Nothing in the entries may be altered; copy them all exactly.

· · ·

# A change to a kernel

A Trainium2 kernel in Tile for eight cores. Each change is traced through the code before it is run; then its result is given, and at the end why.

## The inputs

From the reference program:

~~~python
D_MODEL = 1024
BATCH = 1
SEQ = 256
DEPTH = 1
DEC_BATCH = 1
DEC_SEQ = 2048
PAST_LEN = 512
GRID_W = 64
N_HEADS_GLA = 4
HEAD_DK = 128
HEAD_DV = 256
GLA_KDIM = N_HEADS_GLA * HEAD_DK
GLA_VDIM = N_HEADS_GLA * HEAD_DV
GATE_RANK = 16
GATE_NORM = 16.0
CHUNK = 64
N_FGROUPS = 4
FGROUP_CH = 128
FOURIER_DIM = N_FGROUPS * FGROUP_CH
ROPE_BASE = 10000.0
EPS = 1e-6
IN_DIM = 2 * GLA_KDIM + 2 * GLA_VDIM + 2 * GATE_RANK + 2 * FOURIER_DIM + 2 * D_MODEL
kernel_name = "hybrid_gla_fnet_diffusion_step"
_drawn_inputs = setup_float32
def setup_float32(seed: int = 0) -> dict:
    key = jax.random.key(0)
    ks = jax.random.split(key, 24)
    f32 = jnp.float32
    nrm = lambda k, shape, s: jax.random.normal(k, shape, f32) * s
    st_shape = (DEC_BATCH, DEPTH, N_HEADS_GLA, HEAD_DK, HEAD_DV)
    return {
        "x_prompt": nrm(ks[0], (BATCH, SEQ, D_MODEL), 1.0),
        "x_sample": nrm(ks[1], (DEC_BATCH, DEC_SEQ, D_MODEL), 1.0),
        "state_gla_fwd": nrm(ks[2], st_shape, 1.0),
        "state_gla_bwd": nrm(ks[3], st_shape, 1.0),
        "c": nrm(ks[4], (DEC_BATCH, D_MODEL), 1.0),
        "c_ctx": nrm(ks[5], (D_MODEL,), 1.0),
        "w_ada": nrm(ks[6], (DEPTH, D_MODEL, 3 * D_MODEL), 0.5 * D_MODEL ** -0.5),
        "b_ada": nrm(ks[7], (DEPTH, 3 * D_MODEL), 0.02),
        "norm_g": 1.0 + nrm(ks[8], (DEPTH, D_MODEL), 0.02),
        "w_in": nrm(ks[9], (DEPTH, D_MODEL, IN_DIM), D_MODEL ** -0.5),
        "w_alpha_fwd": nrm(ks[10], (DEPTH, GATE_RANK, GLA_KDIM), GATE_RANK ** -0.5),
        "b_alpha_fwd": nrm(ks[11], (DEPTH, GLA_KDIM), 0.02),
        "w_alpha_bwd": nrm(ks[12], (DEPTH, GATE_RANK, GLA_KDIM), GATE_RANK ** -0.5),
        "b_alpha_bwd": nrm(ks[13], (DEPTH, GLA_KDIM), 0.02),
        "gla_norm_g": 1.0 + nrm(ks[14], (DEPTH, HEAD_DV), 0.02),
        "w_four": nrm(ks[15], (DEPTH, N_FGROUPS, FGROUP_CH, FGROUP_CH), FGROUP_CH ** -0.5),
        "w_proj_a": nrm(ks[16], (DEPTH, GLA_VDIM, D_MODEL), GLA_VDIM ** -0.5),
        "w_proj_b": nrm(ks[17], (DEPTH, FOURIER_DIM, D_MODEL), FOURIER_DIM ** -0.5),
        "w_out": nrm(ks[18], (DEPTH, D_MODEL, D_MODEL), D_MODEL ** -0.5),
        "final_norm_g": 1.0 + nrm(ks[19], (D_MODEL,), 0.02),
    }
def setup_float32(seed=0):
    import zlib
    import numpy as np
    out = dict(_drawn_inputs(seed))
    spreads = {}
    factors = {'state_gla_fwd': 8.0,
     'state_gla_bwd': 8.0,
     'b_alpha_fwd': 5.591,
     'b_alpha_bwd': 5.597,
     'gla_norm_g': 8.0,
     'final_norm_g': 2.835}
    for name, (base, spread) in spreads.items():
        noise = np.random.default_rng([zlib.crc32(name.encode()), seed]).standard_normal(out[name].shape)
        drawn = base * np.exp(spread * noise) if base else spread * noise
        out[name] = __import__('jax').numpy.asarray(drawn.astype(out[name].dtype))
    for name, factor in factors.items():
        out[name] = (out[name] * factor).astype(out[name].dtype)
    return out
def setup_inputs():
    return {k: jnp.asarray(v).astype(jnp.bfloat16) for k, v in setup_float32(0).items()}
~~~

· · ·

**Answer section**
# A change to a kernel

A Trainium2 kernel in Tile for eight cores. Each change is traced through the code before it is run; then its result is given, and at the end why.

## The inputs

From the reference program:

~~~python
D_MODEL = 1024
BATCH = 1
SEQ = 256
DEPTH = 1
DEC_BATCH = 1
DEC_SEQ = 2048
PAST_LEN = 512
GRID_W = 64
N_HEADS_GLA = 4
HEAD_DK = 128
HEAD_DV = 256
GLA_KDIM = N_HEADS_GLA * HEAD_DK
GLA_VDIM = N_HEADS_GLA * HEAD_DV
GATE_RANK = 16
GATE_NORM = 16.0
CHUNK = 64
N_FGROUPS = 4
FGROUP_CH = 128
FOURIER_DIM = N_FGROUPS * FGROUP_CH
ROPE_BASE = 10000.0
EPS = 1e-6
IN_DIM = 2 * GLA_KDIM + 2 * GLA_VDIM + 2 * GATE_RANK + 2 * FOURIER_DIM + 2 * D_MODEL
kernel_name = "hybrid_gla_fnet_diffusion_step"
_drawn_inputs = setup_float32
def setup_float32(seed: int = 0) -> dict:
    key = jax.random.key(0)
    ks = jax.random.split(key, 24)
    f32 = jnp.float32
    nrm = lambda k, shape, s: jax.random.normal(k, shape, f32) * s
    st_shape = (DEC_BATCH, DEPTH, N_HEADS_GLA, HEAD_DK, HEAD_DV)
    return {
        "x_prompt": nrm(ks[0], (BATCH, SEQ, D_MODEL), 1.0),
        "x_sample": nrm(ks[1], (DEC_BATCH, DEC_SEQ, D_MODEL), 1.0),
        "state_gla_fwd": nrm(ks[2], st_shape, 1.0),
        "state_gla_bwd": nrm(ks[3], st_shape, 1.0),
        "c": nrm(ks[4], (DEC_BATCH, D_MODEL), 1.0),
        "c_ctx": nrm(ks[5], (D_MODEL,), 1.0),
        "w_ada": nrm(ks[6], (DEPTH, D_MODEL, 3 * D_MODEL), 0.5 * D_MODEL ** -0.5),
        "b_ada": nrm(ks[7], (DEPTH, 3 * D_MODEL), 0.02),
        "norm_g": 1.0 + nrm(ks[8], (DEPTH, D_MODEL), 0.02),
        "w_in": nrm(ks[9], (DEPTH, D_MODEL, IN_DIM), D_MODEL ** -0.5),
        "w_alpha_fwd": nrm(ks[10], (DEPTH, GATE_RANK, GLA_KDIM), GATE_RANK ** -0.5),
        "b_alpha_fwd": nrm(ks[11], (DEPTH, GLA_KDIM), 0.02),
        "w_alpha_bwd": nrm(ks[12], (DEPTH, GATE_RANK, GLA_KDIM), GATE_RANK ** -0.5),
        "b_alpha_bwd": nrm(ks[13], (DEPTH, GLA_KDIM), 0.02),
        "gla_norm_g": 1.0 + nrm(ks[14], (DEPTH, HEAD_DV), 0.02),
        "w_four": nrm(ks[15], (DEPTH, N_FGROUPS, FGROUP_CH, FGROUP_CH), FGROUP_CH ** -0.5),
        "w_proj_a": nrm(ks[16], (DEPTH, GLA_VDIM, D_MODEL), GLA_VDIM ** -0.5),
        "w_proj_b": nrm(ks[17], (DEPTH, FOURIER_DIM, D_MODEL), FOURIER_DIM ** -0.5),
        "w_out": nrm(ks[18], (DEPTH, D_MODEL, D_MODEL), D_MODEL ** -0.5),
        "final_norm_g": 1.0 + nrm(ks[19], (D_MODEL,), 0.02),
    }
def setup_float32(seed=0):
    import zlib
    import numpy as np
    out = dict(_drawn_inputs(seed))
    spreads = {}
    factors = {'state_gla_fwd': 8.0,
     'state_gla_bwd': 8.0,
     'b_alpha_fwd': 5.591,
     'b_alpha_bwd': 5.597,
     'gla_norm_g': 8.0,
     'final_norm_g': 2.835}
    for name, (base, spread) in spreads.items():
        noise = np.random.default_rng([zlib.crc32(name.encode()), seed]).standard_normal(out[name].shape)
        drawn = base * np.exp(spread * noise) if base else spread * noise
        out[name] = __import__('jax').numpy.asarray(drawn.astype(out[name].dtype))
    for name, factor in factors.items():
        out[name] = (out[name] * factor).astype(out[name].dtype)
    return out
def setup_inputs():
    return {k: jnp.asarray(v).astype(jnp.bfloat16) for k, v in setup_float32(0).items()}
~~~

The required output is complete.